● WORK INSTRUCTIONS
Exactly reproduce the lines from the top of the entries below through the line containing "8 instead of", with both ends included.

--- --- ---

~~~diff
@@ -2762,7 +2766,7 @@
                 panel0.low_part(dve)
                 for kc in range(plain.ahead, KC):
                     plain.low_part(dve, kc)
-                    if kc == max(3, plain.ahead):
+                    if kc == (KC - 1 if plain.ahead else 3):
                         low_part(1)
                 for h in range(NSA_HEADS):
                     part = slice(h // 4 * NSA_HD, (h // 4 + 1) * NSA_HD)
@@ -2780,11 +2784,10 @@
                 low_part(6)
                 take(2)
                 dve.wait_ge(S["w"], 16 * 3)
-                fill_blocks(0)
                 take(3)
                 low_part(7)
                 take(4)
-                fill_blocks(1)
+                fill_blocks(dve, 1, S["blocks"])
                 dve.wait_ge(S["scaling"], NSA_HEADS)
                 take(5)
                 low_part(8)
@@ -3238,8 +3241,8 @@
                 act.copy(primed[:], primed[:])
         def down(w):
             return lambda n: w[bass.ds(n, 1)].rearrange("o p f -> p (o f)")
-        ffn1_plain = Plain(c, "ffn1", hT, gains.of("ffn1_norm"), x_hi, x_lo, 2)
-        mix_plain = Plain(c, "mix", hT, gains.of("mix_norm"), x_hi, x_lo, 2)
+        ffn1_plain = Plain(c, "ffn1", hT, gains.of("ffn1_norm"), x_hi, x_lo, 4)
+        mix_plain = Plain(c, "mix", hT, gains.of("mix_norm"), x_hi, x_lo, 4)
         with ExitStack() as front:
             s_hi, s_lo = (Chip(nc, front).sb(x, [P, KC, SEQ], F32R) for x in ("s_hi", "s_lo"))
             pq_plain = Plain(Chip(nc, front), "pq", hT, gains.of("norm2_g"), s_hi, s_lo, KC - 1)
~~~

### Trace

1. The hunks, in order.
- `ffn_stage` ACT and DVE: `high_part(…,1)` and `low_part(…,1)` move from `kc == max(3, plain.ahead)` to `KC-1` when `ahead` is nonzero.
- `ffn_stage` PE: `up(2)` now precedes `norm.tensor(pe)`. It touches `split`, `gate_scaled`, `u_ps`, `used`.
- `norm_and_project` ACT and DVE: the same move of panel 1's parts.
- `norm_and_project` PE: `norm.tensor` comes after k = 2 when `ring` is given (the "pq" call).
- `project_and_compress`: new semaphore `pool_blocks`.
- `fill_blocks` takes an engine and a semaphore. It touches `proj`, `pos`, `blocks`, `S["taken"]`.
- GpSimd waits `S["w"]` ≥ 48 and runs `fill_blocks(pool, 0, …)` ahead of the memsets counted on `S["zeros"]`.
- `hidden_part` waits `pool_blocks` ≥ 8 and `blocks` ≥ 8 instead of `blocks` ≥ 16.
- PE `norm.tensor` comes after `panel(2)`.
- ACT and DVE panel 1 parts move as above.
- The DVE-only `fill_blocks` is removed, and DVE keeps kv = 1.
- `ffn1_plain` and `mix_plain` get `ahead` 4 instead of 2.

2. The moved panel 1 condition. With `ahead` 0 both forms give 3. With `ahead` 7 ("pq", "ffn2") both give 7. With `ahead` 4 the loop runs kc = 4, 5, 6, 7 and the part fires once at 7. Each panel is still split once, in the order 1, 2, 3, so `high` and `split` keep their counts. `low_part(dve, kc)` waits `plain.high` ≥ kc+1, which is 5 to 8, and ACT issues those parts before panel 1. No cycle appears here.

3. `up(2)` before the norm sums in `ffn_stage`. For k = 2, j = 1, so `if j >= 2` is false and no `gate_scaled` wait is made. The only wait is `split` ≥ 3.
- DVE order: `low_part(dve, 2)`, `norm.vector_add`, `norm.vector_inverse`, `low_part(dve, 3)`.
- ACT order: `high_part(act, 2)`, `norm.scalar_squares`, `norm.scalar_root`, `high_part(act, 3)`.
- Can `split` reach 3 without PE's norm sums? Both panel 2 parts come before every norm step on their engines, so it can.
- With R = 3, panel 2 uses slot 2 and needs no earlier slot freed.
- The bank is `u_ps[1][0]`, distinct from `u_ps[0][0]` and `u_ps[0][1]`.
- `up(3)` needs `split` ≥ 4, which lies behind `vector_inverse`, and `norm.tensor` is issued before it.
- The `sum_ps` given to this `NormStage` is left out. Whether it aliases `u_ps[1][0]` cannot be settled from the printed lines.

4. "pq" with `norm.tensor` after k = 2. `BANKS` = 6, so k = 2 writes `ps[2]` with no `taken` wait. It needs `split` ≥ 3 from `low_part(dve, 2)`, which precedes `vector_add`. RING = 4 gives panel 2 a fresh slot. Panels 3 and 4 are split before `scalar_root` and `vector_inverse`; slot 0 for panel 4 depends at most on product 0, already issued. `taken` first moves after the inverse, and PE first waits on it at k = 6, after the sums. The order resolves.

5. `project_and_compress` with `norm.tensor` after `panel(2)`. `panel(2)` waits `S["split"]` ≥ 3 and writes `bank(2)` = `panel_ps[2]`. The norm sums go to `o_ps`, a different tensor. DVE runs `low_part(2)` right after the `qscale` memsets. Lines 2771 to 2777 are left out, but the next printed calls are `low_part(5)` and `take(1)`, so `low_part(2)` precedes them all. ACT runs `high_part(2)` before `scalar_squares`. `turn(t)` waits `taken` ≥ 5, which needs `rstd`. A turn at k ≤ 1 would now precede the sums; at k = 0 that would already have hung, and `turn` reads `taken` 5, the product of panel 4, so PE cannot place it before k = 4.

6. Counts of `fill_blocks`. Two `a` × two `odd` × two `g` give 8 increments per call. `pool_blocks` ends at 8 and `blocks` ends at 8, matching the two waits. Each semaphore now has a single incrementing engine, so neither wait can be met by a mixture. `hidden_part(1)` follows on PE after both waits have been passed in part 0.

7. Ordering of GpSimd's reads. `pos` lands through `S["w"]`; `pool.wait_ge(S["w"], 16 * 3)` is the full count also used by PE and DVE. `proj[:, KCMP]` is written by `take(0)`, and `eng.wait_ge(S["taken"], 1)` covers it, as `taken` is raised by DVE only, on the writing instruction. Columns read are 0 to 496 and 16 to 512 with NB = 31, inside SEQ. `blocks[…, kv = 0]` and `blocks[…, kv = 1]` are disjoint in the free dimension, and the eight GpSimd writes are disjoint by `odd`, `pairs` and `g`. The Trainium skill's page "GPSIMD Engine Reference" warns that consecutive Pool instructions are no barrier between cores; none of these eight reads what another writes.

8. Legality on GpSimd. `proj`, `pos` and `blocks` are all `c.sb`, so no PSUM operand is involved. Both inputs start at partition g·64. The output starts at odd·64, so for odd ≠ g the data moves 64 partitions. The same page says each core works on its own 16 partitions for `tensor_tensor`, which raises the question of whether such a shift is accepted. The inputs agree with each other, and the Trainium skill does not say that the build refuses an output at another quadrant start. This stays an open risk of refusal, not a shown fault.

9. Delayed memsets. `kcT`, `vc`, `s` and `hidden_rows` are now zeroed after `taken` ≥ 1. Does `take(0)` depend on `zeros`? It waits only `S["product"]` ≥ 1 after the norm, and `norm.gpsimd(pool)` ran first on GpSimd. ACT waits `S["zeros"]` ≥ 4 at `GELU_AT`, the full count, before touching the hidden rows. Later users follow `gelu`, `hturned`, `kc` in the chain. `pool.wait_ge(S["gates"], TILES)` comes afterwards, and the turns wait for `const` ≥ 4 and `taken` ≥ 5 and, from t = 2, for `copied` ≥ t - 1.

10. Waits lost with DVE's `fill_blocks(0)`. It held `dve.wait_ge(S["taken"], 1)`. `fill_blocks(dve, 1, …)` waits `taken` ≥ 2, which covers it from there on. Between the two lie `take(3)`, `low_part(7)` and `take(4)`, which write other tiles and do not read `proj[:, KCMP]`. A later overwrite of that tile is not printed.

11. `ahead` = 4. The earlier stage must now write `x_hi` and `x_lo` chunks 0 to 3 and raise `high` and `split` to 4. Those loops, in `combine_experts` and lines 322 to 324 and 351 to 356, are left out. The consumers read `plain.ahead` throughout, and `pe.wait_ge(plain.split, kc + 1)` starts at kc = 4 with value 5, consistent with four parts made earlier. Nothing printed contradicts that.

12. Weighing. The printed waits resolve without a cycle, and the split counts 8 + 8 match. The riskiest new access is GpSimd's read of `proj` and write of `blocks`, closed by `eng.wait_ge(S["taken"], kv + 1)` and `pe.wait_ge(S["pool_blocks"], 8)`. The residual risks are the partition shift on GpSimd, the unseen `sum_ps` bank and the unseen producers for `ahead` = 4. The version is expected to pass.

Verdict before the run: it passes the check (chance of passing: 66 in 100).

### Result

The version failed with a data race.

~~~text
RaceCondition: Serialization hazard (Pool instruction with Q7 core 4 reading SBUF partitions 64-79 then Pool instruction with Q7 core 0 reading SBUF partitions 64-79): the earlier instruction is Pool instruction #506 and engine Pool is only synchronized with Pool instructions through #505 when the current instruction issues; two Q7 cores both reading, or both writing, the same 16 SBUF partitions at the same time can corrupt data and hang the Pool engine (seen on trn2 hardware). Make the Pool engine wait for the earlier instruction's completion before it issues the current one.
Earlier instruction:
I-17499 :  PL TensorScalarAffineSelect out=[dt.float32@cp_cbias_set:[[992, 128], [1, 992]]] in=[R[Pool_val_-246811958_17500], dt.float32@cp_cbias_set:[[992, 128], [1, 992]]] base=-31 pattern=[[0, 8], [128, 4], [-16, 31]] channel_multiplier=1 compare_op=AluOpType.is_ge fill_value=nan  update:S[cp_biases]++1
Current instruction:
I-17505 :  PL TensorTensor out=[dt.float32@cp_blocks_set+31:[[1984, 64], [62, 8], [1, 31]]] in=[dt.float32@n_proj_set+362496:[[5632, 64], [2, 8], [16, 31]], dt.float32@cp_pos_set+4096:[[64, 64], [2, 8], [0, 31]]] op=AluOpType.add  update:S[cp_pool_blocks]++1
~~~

--- --- ---

● RESULT OF THE EXERCISE
~~~diff
@@ -2762,7 +2766,7 @@
                 panel0.low_part(dve)
                 for kc in range(plain.ahead, KC):
                     plain.low_part(dve, kc)
-                    if kc == max(3, plain.ahead):
+                    if kc == (KC - 1 if plain.ahead else 3):
                         low_part(1)
                 for h in range(NSA_HEADS):
                     part = slice(h // 4 * NSA_HD, (h // 4 + 1) * NSA_HD)
@@ -2780,11 +2784,10 @@
                 low_part(6)
                 take(2)
                 dve.wait_ge(S["w"], 16 * 3)
-                fill_blocks(0)
                 take(3)
                 low_part(7)
                 take(4)
-                fill_blocks(1)
+                fill_blocks(dve, 1, S["blocks"])
                 dve.wait_ge(S["scaling"], NSA_HEADS)
                 take(5)
                 low_part(8)
@@ -3238,8 +3241,8 @@
                 act.copy(primed[:], primed[:])
         def down(w):
             return lambda n: w[bass.ds(n, 1)].rearrange("o p f -> p (o f)")
-        ffn1_plain = Plain(c, "ffn1", hT, gains.of("ffn1_norm"), x_hi, x_lo, 2)
-        mix_plain = Plain(c, "mix", hT, gains.of("mix_norm"), x_hi, x_lo, 2)
+        ffn1_plain = Plain(c, "ffn1", hT, gains.of("ffn1_norm"), x_hi, x_lo, 4)
+        mix_plain = Plain(c, "mix", hT, gains.of("mix_norm"), x_hi, x_lo, 4)
         with ExitStack() as front:
             s_hi, s_lo = (Chip(nc, front).sb(x, [P, KC, SEQ], F32R) for x in ("s_hi", "s_lo"))
             pq_plain = Plain(Chip(nc, front), "pq", hT, gains.of("norm2_g"), s_hi, s_lo, KC - 1)
~~~

### Trace

1. The hunks, in order.
- `ffn_stage` ACT and DVE: `high_part(…,1)` and `low_part(…,1)` move from `kc == max(3, plain.ahead)` to `KC-1` when `ahead` is nonzero.
- `ffn_stage` PE: `up(2)` now precedes `norm.tensor(pe)`. It touches `split`, `gate_scaled`, `u_ps`, `used`.
- `norm_and_project` ACT and DVE: the same move of panel 1's parts.
- `norm_and_project` PE: `norm.tensor` comes after k = 2 when `ring` is given (the "pq" call).
- `project_and_compress`: new semaphore `pool_blocks`.
- `fill_blocks` takes an engine and a semaphore. It touches `proj`, `pos`, `blocks`, `S["taken"]`.
- GpSimd waits `S["w"]` ≥ 48 and runs `fill_blocks(pool, 0, …)` ahead of the memsets counted on `S["zeros"]`.
- `hidden_part` waits `pool_blocks` ≥ 8 and `blocks` ≥ 8 instead of `blocks` ≥ 16.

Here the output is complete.